→ **WHAT IS REQUIRED**
Show each line of the data below that has the string "would" in it.

Items from a data source:
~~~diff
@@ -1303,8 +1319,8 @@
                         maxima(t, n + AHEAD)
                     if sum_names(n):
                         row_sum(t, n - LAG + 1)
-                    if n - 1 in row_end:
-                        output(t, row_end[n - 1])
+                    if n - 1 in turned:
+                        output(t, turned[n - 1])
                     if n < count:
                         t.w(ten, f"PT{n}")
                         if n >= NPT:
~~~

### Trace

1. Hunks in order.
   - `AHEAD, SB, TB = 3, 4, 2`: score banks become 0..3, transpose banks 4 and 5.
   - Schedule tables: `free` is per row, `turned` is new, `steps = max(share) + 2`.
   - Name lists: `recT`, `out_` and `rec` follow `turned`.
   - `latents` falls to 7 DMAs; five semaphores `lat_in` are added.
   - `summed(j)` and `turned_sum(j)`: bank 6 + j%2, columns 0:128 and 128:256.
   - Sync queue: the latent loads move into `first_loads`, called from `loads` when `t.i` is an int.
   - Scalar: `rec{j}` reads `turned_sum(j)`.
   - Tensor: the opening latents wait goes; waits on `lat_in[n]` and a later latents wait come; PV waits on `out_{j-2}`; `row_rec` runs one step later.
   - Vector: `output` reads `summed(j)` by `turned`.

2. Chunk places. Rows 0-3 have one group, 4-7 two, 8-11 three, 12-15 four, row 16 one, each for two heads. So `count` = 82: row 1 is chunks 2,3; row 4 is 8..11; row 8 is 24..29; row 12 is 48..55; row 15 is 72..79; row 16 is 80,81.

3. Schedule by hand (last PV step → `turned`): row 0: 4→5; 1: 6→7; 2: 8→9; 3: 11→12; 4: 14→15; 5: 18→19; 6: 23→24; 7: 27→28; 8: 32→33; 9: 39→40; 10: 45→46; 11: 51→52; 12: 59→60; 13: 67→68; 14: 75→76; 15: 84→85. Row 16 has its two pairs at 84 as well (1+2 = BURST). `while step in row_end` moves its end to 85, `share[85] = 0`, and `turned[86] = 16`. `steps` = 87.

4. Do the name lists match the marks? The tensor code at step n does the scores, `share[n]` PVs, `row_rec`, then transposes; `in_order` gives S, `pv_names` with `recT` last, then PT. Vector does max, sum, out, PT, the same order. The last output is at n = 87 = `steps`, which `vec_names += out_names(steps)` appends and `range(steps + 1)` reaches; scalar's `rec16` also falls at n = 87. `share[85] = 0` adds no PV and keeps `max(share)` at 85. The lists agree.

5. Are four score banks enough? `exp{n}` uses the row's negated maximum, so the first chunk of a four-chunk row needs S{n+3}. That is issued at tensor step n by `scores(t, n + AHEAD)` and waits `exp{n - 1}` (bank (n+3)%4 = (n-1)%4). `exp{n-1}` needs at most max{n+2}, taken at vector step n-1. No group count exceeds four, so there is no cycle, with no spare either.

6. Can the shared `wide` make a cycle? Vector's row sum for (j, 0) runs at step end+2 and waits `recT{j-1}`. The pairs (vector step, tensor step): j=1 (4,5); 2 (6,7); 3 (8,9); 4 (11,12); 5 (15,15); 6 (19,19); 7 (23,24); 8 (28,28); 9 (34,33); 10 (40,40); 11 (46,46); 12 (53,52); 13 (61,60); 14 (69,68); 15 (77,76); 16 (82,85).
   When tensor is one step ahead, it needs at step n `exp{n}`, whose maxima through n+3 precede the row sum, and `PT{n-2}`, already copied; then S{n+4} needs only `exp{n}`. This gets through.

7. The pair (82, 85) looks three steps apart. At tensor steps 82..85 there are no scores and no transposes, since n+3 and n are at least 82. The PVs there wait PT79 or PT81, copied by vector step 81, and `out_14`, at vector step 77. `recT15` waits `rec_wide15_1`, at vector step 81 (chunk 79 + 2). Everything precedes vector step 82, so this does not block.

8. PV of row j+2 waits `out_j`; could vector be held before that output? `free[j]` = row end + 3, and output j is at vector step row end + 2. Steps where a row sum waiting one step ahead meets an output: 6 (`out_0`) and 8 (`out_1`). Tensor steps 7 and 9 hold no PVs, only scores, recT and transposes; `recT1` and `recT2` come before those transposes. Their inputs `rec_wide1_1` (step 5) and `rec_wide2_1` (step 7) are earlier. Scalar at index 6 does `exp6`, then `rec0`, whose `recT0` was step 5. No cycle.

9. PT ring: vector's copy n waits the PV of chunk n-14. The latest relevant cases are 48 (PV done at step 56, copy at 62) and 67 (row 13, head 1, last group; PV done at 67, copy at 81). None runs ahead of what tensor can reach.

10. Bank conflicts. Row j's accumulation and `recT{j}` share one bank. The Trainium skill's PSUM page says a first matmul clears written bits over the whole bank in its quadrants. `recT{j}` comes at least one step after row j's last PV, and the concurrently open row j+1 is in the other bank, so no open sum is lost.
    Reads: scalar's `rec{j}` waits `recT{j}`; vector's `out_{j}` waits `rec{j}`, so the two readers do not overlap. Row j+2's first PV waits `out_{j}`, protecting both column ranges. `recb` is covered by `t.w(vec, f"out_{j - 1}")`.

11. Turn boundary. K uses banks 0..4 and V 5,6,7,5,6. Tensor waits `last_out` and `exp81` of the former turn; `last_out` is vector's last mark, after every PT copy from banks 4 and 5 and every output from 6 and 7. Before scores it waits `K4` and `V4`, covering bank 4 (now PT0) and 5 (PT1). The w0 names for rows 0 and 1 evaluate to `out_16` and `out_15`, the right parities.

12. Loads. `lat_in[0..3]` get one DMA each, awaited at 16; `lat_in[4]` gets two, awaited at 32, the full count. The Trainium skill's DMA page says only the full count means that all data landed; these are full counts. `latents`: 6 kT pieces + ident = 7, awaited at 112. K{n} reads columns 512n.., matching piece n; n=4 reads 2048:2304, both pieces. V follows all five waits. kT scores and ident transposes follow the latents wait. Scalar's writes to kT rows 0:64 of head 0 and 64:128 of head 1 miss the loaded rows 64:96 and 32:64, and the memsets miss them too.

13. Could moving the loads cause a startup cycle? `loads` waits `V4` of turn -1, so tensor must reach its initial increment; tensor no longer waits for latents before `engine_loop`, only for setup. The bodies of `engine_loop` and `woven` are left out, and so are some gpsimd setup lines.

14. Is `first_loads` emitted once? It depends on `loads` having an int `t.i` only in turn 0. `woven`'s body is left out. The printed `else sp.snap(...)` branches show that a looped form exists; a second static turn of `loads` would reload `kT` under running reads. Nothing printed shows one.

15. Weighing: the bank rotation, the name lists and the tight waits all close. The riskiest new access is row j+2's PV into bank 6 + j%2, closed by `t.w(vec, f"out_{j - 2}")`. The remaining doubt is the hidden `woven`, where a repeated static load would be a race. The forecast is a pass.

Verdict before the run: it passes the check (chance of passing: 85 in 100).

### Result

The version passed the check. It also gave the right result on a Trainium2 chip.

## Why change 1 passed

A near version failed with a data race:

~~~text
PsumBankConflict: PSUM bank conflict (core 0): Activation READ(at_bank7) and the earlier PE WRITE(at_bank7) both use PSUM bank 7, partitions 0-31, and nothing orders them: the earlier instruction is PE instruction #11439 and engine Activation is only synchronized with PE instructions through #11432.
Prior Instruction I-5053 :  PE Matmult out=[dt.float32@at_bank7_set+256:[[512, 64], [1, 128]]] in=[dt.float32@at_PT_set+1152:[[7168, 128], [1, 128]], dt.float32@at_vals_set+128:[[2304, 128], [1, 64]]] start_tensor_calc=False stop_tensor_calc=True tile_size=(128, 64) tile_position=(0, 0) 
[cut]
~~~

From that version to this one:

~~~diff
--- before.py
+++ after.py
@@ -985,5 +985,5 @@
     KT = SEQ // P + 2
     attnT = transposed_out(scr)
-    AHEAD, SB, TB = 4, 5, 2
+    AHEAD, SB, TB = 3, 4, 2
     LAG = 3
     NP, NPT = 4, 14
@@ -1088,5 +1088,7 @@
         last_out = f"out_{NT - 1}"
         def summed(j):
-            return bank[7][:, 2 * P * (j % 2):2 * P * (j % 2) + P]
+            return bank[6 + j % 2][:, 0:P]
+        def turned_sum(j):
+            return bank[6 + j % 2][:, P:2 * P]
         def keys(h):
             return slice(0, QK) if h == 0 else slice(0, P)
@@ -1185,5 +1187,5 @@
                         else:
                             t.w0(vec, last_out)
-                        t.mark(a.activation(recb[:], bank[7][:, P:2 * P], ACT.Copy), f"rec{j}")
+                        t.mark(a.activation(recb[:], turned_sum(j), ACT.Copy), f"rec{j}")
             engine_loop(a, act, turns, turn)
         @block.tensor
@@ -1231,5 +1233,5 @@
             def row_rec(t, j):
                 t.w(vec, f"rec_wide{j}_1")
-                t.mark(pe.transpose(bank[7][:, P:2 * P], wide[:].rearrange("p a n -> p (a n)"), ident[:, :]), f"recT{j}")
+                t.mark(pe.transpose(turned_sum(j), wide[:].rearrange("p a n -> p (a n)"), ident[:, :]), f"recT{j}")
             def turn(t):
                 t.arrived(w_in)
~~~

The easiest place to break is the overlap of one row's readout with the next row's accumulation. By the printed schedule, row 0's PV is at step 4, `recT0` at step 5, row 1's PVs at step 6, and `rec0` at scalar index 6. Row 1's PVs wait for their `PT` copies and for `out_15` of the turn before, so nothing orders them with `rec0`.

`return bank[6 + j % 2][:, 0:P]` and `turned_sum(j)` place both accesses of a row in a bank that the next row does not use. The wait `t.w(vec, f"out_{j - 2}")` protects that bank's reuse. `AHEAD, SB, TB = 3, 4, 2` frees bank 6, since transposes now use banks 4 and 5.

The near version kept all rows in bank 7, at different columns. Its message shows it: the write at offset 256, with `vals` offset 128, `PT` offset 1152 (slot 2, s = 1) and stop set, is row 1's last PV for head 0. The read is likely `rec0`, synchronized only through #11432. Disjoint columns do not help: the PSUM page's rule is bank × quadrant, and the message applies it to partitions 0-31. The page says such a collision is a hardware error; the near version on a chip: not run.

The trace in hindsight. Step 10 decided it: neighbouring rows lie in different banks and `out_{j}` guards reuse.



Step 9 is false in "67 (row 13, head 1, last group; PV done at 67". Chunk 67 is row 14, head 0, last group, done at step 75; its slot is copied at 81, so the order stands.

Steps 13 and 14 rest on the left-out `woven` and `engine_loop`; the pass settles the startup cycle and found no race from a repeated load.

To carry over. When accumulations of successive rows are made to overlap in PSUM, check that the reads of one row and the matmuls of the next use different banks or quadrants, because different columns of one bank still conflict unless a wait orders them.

→ **OUTPUT FOR THIS TASK**
14. Is `first_loads` emitted once? It depends on `loads` having an int `t.i` only in turn 0. `woven`'s body is left out. The printed `else sp.snap(...)` branches show that a looped form exists; a second static turn of `loads` would reload `kT` under running reads. Nothing printed shows one.
15. Weighing: the bank rotation, the name lists and the tight waits all close. The riskiest new access is row j+2's PV into bank 6 + j%2, closed by `t.w(vec, f"out_{j - 2}")`. The remaining doubt is the hidden `woven`, where a repeated static load would be a race. The forecast is a pass.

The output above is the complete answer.